:: Data supplied ::
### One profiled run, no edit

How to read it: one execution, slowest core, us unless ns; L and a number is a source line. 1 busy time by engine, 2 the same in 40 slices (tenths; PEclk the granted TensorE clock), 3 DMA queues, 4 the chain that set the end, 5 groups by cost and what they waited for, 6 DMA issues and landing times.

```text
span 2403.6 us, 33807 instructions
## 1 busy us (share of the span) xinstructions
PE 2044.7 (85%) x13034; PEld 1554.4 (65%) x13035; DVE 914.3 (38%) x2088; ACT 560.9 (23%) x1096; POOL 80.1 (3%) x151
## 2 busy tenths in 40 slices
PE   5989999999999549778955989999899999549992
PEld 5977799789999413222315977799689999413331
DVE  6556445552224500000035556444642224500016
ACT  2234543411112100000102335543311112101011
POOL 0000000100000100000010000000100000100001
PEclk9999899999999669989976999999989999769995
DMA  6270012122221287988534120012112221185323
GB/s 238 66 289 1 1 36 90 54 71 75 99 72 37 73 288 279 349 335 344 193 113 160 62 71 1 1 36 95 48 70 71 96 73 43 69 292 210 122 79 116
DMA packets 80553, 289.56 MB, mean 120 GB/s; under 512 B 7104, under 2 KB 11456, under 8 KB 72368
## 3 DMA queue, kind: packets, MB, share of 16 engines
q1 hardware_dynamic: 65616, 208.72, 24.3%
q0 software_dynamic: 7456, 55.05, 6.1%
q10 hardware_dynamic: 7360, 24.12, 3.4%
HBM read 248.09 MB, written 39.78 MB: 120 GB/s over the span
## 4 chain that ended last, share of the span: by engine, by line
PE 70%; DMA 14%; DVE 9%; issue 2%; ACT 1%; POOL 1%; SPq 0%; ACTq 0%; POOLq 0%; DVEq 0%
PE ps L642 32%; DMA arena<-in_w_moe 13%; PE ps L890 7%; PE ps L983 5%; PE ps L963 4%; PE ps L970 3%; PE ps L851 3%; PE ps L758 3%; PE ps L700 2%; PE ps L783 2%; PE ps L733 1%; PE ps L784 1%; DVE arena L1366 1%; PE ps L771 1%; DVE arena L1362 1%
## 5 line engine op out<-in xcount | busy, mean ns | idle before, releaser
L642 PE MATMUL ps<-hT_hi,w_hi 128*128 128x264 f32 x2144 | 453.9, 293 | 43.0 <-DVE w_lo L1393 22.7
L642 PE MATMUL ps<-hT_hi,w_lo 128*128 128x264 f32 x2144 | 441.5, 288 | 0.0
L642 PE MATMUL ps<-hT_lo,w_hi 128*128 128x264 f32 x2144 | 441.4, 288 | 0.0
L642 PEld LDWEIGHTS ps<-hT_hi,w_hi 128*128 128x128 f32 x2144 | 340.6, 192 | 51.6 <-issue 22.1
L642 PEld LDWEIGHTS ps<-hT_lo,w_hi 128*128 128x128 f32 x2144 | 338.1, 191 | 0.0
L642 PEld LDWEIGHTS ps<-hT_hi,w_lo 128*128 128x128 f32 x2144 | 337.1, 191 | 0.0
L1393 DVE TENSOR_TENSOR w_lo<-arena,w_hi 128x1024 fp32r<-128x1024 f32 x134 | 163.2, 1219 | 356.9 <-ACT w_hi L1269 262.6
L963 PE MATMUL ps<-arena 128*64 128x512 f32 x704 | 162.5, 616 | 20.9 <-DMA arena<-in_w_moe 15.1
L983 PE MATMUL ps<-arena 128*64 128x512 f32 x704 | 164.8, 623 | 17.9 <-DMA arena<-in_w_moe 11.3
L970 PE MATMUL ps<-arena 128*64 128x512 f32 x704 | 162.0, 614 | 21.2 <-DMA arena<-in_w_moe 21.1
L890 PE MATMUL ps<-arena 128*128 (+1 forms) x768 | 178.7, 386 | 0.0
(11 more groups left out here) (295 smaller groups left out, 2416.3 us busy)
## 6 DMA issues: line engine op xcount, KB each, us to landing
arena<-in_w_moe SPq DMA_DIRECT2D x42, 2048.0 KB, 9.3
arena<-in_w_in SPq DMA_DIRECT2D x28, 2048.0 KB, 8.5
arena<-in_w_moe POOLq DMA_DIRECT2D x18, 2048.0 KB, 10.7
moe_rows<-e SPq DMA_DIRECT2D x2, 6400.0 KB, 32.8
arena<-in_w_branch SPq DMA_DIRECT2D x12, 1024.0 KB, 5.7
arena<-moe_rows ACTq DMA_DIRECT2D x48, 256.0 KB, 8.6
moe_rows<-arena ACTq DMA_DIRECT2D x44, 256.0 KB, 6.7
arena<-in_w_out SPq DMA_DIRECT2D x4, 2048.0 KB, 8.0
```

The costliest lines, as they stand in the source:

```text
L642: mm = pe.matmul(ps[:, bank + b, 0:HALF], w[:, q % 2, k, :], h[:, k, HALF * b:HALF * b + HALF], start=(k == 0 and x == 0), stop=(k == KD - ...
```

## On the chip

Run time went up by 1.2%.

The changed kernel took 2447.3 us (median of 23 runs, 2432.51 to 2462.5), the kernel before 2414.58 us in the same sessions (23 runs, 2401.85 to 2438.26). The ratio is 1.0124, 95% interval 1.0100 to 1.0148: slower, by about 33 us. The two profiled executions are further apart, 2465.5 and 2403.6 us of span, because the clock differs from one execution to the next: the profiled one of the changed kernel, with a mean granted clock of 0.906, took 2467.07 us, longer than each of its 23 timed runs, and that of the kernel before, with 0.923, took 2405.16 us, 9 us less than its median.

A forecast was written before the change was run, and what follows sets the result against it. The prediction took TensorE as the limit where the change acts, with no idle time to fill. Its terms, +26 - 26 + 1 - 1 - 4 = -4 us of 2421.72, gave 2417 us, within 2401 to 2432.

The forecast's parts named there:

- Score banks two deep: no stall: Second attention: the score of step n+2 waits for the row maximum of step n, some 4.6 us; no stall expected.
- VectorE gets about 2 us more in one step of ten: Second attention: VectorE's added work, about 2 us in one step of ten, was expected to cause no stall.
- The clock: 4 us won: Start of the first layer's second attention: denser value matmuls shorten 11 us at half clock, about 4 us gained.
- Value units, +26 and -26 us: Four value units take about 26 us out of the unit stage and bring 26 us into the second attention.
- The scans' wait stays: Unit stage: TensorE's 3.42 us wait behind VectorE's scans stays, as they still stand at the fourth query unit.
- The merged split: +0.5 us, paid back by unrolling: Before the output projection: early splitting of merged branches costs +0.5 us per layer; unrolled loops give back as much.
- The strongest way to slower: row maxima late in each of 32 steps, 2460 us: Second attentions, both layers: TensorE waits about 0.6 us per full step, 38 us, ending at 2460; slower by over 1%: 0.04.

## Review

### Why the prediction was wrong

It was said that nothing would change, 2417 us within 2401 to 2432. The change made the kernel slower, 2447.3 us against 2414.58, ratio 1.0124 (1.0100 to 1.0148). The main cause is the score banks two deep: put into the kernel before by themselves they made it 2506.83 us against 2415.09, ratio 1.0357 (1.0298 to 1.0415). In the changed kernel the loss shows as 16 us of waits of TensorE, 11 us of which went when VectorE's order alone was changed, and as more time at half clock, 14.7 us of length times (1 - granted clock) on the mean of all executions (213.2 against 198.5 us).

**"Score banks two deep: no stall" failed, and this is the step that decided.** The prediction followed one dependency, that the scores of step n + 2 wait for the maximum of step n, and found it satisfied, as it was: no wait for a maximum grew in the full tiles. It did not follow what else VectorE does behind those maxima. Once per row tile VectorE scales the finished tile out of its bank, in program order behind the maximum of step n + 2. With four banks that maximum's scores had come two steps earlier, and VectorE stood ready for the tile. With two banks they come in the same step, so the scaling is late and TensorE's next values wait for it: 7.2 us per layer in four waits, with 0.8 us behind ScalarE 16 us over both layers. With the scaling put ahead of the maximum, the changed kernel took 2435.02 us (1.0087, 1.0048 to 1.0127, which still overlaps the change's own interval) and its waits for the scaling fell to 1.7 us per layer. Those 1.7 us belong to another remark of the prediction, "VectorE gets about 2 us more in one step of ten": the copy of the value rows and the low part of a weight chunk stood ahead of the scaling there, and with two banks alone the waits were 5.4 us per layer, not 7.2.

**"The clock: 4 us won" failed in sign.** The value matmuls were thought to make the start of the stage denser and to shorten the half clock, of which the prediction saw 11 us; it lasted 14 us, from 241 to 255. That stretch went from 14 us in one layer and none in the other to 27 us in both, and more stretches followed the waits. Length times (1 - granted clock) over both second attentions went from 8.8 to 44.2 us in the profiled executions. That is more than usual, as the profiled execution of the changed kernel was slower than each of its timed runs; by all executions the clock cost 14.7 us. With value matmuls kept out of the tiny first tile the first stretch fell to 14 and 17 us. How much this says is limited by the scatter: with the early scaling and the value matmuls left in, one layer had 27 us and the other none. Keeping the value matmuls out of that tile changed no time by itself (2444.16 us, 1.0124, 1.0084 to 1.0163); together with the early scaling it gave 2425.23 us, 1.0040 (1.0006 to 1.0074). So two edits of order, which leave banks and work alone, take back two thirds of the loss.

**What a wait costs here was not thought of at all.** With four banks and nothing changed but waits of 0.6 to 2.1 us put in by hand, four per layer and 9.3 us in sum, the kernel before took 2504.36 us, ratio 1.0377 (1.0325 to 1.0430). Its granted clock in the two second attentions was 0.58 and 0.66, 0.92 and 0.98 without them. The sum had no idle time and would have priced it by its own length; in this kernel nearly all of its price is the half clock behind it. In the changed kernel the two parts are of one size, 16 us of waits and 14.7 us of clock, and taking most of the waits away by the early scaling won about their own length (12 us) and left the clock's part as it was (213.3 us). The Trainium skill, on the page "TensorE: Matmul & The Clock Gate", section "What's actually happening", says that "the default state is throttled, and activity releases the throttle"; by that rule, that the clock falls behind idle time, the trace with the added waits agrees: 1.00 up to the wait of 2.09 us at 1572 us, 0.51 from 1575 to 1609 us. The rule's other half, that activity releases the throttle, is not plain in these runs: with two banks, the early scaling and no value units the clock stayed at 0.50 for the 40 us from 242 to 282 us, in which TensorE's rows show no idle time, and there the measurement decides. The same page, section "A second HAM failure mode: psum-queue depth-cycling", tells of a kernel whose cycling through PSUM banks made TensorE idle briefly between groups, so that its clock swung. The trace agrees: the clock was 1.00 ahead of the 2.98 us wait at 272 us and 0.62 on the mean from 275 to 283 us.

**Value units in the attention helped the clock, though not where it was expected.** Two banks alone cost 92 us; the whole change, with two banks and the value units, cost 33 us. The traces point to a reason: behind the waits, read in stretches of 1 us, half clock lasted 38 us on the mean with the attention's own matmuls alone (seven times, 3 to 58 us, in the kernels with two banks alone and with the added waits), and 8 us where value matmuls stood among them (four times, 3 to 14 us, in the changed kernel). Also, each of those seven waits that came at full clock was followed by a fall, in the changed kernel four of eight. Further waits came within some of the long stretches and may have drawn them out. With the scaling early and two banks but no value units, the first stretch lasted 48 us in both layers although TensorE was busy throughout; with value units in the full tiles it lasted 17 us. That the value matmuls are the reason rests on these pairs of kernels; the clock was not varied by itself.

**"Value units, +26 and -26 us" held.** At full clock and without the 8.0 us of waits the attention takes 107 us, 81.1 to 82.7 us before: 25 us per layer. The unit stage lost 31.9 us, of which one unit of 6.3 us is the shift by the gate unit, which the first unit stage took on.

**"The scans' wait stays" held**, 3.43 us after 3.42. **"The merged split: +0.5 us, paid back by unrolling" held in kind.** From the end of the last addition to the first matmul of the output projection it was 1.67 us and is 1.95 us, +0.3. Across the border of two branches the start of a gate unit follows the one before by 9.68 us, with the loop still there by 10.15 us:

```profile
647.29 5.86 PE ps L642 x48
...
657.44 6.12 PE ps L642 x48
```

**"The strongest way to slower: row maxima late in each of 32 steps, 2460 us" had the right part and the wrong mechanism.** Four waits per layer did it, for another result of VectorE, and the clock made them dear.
:::
### Task
Go through the listing above and list every line that has the word "written".

### Response
HBM read 248.09 MB, written 39.78 MB: 120 GB/s over the span
A forecast was written before the change was run, and what follows sets the result against it. The prediction took TensorE as the limit where the change acts, with no idle time to fill. Its terms, +26 - 26 + 1 - 1 - 4 = -4 us of 2421.72, gave 2417 us, within 2401 to 2432.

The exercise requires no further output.